■ **Requirement**:
Only the count should appear in your answer: how many lines of the data below contain the word "columns"?

Top of The data

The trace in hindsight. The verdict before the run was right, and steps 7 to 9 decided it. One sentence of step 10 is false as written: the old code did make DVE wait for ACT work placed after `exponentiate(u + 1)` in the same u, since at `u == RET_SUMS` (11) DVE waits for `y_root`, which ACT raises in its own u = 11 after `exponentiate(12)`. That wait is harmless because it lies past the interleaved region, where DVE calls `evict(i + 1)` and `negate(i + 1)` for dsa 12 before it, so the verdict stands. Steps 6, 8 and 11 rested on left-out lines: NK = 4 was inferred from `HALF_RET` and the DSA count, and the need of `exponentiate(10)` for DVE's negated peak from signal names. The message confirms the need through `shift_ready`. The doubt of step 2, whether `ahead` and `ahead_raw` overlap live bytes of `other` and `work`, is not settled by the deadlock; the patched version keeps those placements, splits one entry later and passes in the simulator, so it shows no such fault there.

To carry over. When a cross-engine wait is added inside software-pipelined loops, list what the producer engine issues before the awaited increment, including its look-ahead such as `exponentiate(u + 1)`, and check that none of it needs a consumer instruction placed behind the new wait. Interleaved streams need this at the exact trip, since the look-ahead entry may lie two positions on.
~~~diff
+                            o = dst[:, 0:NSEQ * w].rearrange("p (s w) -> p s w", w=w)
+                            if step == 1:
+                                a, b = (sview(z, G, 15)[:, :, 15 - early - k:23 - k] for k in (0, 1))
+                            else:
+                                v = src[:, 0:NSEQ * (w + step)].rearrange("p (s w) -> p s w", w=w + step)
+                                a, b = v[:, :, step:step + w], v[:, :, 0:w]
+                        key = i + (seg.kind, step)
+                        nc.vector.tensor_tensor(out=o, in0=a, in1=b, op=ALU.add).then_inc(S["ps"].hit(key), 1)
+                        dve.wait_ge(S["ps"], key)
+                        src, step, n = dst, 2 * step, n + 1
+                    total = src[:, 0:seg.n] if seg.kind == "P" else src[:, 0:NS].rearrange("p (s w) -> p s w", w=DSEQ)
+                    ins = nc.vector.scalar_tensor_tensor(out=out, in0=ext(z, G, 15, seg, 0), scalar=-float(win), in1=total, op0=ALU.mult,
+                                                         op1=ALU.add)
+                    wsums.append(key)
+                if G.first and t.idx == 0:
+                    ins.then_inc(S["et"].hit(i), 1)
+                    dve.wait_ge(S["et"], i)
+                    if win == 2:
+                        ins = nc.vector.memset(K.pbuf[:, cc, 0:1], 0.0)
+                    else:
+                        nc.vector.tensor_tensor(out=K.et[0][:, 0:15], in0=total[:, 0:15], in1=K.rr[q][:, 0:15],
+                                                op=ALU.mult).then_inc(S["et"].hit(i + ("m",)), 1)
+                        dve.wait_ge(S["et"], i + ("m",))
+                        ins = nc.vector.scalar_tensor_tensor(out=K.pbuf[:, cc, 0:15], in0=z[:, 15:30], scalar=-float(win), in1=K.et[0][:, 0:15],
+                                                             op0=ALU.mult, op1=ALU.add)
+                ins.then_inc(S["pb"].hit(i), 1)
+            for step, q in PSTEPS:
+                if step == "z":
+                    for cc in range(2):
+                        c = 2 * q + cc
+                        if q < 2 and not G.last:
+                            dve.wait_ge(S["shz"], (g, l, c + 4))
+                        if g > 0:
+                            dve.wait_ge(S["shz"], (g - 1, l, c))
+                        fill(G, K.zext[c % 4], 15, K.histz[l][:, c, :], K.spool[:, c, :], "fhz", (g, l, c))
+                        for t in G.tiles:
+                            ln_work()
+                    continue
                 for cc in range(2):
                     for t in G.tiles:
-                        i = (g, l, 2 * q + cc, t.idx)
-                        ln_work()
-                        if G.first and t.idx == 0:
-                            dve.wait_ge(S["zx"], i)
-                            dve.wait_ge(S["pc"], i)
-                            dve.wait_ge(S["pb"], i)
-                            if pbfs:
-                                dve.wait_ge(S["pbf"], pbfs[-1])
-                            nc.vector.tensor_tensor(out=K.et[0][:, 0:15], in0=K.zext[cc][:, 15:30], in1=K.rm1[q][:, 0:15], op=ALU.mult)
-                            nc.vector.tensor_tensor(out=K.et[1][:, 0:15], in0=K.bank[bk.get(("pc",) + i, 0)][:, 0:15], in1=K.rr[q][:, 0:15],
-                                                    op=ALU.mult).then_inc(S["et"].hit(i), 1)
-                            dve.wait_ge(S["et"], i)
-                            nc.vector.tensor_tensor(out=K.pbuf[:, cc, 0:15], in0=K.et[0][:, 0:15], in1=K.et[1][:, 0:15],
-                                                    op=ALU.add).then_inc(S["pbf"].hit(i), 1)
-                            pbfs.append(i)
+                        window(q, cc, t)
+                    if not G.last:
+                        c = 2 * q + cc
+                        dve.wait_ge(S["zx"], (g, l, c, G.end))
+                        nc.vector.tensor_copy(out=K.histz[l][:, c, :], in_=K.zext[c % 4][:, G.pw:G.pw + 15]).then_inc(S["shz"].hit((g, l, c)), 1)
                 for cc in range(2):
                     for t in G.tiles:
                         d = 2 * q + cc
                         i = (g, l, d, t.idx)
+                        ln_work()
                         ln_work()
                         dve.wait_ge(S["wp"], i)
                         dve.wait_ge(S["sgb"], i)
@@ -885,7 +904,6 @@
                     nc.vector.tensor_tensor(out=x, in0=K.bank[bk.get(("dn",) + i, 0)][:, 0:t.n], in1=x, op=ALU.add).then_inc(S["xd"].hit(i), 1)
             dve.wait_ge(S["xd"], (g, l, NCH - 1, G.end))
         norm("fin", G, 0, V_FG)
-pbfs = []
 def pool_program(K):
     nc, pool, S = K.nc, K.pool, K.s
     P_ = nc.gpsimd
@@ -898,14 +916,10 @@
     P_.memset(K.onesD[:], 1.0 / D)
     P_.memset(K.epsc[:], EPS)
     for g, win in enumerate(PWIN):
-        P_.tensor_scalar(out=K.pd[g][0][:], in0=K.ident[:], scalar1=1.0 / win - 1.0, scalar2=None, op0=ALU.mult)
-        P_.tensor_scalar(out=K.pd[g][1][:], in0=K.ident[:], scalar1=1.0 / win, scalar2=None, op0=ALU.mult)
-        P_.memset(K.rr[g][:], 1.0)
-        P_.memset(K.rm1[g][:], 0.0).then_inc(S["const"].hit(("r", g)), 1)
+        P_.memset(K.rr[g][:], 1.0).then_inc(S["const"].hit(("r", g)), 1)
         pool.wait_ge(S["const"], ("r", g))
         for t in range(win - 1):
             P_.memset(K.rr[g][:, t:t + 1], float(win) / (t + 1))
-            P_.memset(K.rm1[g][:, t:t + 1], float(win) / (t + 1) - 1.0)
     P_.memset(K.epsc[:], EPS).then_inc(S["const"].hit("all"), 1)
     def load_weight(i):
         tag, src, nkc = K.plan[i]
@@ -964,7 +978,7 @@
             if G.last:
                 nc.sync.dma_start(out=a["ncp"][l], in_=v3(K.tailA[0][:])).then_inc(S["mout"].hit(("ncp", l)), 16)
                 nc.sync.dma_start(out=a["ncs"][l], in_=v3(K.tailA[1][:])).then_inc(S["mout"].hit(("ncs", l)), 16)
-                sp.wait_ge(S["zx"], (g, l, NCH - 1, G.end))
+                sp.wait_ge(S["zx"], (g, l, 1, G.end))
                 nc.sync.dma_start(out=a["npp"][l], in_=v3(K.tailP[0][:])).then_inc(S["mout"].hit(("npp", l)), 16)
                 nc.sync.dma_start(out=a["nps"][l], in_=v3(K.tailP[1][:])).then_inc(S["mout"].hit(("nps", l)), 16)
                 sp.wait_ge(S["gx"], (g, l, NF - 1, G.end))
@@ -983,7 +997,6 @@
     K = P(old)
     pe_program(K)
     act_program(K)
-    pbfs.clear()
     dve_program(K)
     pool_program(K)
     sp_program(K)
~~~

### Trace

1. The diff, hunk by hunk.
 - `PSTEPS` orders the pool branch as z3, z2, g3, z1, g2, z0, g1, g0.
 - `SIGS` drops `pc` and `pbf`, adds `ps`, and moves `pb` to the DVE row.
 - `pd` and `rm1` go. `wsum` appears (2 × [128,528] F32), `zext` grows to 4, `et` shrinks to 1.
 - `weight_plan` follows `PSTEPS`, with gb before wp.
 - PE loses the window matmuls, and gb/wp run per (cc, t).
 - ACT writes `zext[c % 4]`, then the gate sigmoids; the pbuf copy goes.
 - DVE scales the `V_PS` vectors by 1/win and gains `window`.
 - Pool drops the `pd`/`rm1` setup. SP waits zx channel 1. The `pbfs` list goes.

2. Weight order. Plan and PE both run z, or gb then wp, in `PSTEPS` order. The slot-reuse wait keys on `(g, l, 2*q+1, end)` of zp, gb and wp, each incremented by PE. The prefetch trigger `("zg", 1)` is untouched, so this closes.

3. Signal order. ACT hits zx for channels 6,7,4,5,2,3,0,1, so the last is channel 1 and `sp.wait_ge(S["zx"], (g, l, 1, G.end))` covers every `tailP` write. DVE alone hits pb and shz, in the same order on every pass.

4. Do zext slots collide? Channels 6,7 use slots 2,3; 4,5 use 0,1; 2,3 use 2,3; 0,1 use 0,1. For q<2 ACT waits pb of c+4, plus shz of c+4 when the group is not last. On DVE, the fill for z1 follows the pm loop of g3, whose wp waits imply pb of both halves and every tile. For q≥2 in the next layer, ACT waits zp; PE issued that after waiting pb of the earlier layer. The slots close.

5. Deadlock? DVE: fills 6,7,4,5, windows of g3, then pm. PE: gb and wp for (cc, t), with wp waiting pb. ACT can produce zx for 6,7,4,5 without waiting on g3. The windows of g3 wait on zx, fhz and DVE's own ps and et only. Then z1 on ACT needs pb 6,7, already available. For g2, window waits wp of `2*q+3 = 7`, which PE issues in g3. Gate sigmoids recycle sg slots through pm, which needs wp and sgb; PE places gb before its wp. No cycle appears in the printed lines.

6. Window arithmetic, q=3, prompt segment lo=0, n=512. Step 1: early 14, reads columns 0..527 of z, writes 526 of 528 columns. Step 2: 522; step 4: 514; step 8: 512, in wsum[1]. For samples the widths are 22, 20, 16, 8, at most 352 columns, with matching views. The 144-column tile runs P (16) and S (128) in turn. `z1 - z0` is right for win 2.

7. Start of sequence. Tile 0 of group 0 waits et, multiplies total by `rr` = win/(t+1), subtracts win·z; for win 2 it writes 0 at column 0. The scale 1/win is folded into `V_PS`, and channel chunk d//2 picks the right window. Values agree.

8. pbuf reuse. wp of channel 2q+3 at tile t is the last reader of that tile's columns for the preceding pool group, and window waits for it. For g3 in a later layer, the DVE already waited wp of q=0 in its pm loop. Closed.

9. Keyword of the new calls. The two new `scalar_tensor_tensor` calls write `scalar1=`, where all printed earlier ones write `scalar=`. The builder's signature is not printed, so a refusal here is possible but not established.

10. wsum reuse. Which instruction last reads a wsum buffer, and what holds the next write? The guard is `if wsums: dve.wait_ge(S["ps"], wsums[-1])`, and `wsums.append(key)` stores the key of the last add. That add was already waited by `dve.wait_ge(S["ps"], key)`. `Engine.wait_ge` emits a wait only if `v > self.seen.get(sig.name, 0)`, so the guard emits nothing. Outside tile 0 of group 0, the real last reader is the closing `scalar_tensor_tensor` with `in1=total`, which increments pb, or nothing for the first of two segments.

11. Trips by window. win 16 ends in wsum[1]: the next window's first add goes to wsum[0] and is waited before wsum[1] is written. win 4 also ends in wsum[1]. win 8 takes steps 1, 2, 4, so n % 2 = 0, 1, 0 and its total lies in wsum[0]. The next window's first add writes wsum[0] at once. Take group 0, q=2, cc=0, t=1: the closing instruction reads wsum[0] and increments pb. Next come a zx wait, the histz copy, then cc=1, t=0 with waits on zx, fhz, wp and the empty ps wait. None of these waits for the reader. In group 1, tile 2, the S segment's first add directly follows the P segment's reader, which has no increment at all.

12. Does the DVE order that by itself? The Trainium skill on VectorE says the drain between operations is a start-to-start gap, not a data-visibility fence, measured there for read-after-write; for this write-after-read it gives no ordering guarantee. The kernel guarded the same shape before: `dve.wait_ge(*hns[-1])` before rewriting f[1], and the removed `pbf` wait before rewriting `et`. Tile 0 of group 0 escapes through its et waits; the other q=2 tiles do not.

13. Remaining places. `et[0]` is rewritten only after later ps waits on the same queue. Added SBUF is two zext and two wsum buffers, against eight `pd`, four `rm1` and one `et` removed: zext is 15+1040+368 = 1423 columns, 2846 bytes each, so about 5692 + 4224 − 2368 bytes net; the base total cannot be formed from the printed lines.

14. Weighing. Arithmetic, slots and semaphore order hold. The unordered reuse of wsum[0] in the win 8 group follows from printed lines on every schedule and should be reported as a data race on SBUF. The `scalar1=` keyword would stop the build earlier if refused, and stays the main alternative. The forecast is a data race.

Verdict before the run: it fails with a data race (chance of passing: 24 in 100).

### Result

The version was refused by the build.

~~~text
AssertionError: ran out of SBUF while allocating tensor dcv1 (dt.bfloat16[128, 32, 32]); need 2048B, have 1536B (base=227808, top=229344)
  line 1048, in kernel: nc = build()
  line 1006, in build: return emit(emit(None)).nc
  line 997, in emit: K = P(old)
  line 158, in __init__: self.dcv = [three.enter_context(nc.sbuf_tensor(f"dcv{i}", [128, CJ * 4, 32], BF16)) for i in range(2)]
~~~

Bottom of The data

■ **Result for this task**:
3